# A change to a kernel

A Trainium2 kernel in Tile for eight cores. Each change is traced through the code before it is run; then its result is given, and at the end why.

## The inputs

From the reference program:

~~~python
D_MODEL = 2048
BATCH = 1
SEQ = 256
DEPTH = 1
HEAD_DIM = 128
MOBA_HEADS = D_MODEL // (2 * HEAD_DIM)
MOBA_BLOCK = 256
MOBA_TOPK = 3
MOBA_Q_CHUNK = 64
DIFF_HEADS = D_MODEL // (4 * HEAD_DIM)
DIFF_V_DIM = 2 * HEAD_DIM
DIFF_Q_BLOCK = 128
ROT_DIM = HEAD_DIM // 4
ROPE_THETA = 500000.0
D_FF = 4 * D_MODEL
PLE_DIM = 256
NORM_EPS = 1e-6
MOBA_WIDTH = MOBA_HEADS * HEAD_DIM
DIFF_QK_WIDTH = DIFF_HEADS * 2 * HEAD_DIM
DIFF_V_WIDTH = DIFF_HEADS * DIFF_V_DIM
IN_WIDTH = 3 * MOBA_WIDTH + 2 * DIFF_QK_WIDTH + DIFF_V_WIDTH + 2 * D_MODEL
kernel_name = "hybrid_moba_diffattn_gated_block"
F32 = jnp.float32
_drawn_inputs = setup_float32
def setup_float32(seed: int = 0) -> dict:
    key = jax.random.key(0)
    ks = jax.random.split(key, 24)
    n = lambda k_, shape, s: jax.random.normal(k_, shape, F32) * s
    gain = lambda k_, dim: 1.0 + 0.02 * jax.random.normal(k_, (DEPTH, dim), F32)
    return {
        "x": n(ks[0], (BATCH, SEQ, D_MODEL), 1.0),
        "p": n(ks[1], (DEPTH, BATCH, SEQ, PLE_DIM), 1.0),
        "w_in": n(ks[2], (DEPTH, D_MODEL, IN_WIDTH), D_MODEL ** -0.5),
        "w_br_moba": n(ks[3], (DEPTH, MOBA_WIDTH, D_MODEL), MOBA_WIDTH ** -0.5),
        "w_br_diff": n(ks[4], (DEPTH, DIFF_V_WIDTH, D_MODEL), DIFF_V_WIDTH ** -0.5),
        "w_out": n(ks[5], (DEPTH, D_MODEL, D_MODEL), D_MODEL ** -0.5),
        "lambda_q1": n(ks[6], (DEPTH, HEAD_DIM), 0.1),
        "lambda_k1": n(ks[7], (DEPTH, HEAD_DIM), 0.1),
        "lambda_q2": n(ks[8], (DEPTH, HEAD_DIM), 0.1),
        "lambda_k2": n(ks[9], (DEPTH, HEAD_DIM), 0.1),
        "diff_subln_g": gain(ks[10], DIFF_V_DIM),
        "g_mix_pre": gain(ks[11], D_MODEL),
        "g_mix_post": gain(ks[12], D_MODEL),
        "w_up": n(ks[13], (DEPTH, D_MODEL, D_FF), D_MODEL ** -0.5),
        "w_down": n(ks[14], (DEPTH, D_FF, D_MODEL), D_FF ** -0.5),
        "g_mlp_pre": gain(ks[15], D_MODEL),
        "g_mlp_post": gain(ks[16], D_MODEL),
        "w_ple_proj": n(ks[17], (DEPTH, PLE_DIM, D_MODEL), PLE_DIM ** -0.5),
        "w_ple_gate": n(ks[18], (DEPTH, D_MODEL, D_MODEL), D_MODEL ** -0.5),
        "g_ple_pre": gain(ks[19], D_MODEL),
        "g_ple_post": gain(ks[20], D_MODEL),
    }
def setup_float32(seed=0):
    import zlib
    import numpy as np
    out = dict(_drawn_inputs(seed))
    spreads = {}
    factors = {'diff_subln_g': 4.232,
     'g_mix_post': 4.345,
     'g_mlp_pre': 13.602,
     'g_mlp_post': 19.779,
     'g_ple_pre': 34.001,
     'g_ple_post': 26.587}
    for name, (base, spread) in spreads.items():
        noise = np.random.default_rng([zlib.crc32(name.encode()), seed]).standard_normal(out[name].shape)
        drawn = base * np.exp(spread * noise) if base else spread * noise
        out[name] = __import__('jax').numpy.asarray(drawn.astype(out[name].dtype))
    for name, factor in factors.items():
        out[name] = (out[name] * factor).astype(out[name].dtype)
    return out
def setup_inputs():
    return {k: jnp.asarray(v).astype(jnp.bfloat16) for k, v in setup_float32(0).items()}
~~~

---

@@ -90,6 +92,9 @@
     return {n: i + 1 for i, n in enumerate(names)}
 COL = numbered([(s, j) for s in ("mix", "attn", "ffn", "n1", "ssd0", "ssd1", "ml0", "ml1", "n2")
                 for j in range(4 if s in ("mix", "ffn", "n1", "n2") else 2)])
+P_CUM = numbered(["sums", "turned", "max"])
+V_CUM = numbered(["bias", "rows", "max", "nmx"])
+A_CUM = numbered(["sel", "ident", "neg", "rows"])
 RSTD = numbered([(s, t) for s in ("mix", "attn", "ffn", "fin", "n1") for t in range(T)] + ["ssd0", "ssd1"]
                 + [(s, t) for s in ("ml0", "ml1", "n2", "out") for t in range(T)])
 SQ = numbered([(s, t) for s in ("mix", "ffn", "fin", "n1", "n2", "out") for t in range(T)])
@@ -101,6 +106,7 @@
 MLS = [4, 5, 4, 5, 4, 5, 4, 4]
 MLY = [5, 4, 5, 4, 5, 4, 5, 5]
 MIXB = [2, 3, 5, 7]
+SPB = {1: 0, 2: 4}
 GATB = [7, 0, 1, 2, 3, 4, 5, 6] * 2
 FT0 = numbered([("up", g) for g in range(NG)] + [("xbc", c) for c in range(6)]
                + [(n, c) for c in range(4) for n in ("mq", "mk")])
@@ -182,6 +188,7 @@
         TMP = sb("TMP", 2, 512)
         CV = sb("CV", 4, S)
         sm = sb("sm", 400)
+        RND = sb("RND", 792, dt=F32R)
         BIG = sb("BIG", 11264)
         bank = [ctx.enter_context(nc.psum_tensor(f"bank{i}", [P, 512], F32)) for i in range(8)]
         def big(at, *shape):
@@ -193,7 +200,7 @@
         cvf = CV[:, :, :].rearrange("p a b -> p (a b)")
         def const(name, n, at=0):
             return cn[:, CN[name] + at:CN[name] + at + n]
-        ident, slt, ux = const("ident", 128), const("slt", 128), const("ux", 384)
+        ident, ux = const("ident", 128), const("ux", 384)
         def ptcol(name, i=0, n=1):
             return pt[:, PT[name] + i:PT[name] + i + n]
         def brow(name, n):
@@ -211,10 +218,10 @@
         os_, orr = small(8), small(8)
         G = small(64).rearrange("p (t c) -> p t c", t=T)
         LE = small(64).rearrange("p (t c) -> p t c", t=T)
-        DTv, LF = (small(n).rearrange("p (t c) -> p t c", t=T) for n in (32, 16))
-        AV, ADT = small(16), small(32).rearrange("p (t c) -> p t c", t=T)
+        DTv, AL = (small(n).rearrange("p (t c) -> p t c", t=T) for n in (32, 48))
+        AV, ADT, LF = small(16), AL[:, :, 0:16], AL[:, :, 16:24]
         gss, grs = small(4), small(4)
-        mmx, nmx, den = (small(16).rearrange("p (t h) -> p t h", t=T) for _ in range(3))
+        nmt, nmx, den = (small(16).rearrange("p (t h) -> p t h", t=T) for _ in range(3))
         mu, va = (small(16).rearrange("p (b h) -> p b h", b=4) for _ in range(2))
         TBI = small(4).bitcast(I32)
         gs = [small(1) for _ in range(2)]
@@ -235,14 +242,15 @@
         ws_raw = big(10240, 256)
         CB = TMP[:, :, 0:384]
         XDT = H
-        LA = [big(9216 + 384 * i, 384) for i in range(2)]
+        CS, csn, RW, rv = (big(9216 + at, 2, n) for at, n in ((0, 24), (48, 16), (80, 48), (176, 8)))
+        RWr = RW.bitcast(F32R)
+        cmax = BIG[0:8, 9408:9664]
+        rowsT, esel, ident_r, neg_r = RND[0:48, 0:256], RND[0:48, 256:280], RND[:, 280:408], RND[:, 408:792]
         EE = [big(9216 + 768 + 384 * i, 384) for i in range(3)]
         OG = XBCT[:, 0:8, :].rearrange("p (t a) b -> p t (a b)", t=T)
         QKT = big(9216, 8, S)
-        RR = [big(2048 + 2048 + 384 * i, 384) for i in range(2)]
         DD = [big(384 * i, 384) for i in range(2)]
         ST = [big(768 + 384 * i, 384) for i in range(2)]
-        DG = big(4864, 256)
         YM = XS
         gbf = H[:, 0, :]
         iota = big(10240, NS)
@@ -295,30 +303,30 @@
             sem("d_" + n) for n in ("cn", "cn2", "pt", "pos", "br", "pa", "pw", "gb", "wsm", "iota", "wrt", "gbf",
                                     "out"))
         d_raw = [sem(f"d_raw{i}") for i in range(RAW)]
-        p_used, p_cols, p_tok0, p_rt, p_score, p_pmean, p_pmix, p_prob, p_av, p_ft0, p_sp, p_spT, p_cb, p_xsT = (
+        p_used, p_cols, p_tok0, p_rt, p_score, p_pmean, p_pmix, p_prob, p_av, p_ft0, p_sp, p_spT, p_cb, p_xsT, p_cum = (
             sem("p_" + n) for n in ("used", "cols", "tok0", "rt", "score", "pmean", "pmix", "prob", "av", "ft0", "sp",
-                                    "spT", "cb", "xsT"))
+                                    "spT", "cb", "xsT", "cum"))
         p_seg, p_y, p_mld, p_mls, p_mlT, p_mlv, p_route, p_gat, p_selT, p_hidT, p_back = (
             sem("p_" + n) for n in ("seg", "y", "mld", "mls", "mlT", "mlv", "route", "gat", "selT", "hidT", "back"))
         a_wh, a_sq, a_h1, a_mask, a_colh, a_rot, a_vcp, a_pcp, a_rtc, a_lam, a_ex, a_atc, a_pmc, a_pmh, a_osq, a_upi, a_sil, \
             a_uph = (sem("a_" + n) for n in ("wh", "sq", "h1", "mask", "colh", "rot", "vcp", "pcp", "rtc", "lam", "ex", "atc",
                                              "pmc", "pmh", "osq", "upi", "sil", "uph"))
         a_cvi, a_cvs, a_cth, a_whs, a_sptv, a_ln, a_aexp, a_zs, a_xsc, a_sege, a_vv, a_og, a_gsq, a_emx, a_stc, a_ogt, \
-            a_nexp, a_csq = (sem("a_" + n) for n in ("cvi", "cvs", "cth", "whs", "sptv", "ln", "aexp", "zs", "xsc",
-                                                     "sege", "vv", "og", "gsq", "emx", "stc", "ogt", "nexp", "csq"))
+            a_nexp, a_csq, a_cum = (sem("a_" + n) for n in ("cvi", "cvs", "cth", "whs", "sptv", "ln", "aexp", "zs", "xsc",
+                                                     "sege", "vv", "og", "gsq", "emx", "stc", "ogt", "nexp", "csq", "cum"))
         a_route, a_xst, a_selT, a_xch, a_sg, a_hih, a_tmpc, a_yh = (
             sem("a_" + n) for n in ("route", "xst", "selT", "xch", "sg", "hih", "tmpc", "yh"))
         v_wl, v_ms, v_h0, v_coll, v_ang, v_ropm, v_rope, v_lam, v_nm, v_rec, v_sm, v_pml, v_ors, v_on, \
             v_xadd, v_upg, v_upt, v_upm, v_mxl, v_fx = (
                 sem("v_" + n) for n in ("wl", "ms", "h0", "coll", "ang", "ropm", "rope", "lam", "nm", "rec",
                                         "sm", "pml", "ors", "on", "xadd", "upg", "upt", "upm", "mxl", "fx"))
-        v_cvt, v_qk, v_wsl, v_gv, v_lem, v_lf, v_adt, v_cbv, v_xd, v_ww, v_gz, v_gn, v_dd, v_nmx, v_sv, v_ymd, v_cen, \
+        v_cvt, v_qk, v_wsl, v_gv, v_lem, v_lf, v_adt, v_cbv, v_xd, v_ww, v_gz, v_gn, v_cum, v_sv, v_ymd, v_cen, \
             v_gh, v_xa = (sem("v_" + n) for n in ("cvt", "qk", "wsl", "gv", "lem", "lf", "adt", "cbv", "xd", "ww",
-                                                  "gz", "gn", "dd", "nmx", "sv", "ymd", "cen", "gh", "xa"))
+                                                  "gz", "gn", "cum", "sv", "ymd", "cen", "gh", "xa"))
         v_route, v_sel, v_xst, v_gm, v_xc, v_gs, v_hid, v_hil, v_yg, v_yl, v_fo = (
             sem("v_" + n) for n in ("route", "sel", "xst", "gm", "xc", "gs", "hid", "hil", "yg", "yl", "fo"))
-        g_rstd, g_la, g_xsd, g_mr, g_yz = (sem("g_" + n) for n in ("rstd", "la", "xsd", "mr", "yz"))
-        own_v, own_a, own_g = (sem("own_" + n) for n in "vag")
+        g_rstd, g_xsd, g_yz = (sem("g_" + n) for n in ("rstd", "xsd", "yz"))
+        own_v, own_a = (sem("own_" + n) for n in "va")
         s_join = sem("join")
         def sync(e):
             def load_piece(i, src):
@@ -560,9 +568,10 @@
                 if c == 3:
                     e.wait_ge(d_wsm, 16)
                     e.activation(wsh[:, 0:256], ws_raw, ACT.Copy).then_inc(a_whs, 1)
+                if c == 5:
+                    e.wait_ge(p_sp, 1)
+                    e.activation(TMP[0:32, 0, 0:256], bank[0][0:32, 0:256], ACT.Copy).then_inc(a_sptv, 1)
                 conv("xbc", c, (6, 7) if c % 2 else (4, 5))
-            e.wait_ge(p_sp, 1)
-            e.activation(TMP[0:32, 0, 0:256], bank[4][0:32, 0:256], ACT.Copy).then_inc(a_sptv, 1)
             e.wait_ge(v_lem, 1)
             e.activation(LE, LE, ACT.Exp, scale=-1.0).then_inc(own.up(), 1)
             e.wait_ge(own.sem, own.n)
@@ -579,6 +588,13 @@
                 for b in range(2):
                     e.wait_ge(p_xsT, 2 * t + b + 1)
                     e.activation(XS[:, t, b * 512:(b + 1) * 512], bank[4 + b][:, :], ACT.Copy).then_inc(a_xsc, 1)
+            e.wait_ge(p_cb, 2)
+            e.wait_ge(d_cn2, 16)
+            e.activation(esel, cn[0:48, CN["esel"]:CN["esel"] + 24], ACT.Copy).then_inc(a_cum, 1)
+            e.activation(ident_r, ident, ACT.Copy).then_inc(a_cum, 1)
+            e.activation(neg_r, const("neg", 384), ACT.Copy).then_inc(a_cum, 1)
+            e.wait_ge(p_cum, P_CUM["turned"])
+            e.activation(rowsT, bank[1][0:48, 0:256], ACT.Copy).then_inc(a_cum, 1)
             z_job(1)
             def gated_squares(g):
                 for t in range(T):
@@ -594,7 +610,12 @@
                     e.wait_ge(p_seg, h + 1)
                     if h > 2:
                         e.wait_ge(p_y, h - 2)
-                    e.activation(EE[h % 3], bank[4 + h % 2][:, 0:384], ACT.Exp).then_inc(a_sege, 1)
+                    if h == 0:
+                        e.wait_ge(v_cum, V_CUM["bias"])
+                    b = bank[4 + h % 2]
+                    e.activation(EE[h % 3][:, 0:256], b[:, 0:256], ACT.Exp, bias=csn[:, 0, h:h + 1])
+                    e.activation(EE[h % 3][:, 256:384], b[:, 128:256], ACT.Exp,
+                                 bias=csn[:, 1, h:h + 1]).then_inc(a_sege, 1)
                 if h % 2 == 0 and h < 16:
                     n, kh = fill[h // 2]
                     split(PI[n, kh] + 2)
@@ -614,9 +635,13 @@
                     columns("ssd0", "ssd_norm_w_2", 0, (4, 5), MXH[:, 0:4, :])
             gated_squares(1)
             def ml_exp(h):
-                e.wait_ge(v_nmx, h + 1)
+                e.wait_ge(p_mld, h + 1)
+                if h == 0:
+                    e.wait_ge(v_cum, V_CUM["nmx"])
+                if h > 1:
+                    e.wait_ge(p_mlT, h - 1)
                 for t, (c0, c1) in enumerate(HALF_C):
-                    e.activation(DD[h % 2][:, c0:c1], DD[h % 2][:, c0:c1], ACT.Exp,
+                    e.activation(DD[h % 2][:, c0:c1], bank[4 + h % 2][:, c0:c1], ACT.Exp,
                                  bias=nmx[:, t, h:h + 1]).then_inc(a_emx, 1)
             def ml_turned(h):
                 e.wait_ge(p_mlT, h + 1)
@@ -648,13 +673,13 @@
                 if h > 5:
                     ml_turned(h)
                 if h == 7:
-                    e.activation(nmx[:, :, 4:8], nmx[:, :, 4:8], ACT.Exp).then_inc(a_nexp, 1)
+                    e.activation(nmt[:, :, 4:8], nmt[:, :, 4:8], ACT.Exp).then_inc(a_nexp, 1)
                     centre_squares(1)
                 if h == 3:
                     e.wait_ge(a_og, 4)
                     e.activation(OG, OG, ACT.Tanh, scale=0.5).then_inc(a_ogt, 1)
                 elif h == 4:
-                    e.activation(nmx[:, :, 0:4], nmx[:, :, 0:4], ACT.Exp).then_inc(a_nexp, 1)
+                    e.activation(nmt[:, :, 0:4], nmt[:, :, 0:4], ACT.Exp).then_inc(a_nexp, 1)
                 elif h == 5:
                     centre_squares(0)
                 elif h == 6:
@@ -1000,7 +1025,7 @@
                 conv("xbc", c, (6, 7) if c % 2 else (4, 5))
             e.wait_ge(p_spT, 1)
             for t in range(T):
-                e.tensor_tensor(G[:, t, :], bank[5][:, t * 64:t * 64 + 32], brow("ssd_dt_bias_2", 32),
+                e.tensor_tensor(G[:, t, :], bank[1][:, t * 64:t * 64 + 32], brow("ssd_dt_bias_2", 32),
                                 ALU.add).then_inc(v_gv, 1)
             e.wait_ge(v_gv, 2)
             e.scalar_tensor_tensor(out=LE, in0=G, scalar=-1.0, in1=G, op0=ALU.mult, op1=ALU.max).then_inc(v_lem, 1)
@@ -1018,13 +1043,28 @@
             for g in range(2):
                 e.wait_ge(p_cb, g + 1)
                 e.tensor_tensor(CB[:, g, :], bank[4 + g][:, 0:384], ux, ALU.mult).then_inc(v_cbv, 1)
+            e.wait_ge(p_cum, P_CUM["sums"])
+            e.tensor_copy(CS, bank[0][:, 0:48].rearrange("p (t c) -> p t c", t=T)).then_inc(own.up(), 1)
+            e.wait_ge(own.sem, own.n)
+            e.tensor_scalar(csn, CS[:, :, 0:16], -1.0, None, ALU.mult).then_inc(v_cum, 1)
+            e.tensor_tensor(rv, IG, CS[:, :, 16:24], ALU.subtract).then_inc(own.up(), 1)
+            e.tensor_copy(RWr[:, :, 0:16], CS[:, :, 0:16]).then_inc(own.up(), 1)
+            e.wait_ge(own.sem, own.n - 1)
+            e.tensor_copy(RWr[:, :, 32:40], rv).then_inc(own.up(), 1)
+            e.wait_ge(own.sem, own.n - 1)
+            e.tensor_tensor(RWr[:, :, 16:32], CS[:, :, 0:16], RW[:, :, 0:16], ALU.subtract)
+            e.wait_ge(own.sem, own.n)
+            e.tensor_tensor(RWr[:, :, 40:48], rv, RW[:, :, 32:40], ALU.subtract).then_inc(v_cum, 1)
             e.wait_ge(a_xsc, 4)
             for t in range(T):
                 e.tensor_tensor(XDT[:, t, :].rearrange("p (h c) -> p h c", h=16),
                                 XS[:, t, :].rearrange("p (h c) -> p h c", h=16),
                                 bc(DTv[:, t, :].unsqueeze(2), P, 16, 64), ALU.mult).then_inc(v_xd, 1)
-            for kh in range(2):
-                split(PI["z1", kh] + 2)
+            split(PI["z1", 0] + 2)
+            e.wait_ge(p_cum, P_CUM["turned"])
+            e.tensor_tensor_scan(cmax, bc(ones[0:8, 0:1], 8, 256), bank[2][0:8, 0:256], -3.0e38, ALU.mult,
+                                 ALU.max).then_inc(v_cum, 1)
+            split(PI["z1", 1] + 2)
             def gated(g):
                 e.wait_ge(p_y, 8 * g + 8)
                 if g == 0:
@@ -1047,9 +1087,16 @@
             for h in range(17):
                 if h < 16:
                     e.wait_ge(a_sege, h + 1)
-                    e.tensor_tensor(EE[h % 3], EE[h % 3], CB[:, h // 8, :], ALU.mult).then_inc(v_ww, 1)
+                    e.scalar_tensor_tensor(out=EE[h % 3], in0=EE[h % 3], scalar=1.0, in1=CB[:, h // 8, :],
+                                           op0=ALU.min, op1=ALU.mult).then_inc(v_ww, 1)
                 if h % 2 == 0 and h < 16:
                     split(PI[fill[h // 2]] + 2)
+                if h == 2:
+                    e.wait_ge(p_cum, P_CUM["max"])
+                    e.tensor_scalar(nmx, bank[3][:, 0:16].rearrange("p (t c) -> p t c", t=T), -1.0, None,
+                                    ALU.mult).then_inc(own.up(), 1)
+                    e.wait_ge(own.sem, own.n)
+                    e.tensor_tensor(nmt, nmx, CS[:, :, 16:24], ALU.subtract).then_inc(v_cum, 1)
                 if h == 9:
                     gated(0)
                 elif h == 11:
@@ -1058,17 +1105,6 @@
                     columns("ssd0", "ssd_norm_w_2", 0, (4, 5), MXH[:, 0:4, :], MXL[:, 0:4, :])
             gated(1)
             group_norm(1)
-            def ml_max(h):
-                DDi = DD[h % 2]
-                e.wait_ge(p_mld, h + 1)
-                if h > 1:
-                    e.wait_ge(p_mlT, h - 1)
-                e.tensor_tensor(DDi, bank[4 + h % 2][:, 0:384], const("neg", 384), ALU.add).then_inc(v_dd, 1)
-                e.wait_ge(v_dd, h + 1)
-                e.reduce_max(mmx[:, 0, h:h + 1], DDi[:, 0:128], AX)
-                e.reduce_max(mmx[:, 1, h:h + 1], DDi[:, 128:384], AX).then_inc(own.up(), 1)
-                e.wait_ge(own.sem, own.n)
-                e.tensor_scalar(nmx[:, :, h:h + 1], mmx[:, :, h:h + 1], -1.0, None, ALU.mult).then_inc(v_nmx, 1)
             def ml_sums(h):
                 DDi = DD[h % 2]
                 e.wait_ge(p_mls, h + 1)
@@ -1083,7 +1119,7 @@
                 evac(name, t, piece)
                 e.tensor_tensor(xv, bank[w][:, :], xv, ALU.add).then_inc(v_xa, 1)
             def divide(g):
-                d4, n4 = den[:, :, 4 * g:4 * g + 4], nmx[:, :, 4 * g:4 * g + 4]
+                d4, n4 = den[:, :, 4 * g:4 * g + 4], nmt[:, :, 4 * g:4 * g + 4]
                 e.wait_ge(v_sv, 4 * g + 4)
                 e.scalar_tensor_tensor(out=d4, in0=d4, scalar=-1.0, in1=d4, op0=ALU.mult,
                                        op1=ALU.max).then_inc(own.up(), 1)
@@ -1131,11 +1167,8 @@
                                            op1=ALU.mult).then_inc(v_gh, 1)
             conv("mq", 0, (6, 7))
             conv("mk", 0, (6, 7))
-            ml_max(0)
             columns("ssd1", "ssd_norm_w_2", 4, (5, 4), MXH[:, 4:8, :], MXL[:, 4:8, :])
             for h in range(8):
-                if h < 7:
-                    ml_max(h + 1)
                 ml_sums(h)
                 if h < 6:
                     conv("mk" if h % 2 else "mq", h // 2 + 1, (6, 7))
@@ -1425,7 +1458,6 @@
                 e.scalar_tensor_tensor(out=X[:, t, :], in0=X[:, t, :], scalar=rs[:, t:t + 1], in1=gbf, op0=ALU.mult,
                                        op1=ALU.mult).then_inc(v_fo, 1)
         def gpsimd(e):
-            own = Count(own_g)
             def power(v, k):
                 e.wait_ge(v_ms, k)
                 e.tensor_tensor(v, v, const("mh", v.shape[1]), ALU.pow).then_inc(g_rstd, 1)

PROBLEM REQUIREMENTS:
What you give back should be exactly the lines of the data above from the line with "DIFF_V_WIDTH, D_MODEL), DIFF_V_WIDTH" through the line with "n(ks[18], (DEPTH, D_MODEL, D_MODEL), D_MODEL", both of those included, and nothing more.

SOLUTION TO THIS EXERCISE:
        "w_br_diff": n(ks[4], (DEPTH, DIFF_V_WIDTH, D_MODEL), DIFF_V_WIDTH ** -0.5),
        "w_out": n(ks[5], (DEPTH, D_MODEL, D_MODEL), D_MODEL ** -0.5),
        "lambda_q1": n(ks[6], (DEPTH, HEAD_DIM), 0.1),
        "lambda_k1": n(ks[7], (DEPTH, HEAD_DIM), 0.1),
        "lambda_q2": n(ks[8], (DEPTH, HEAD_DIM), 0.1),
        "lambda_k2": n(ks[9], (DEPTH, HEAD_DIM), 0.1),
        "diff_subln_g": gain(ks[10], DIFF_V_DIM),
        "g_mix_pre": gain(ks[11], D_MODEL),
        "g_mix_post": gain(ks[12], D_MODEL),
        "w_up": n(ks[13], (DEPTH, D_MODEL, D_FF), D_MODEL ** -0.5),
        "w_down": n(ks[14], (DEPTH, D_FF, D_MODEL), D_FF ** -0.5),
        "g_mlp_pre": gain(ks[15], D_MODEL),
        "g_mlp_post": gain(ks[16], D_MODEL),
        "w_ple_proj": n(ks[17], (DEPTH, PLE_DIM, D_MODEL), PLE_DIM ** -0.5),
        "w_ple_gate": n(ks[18], (DEPTH, D_MODEL, D_MODEL), D_MODEL ** -0.5),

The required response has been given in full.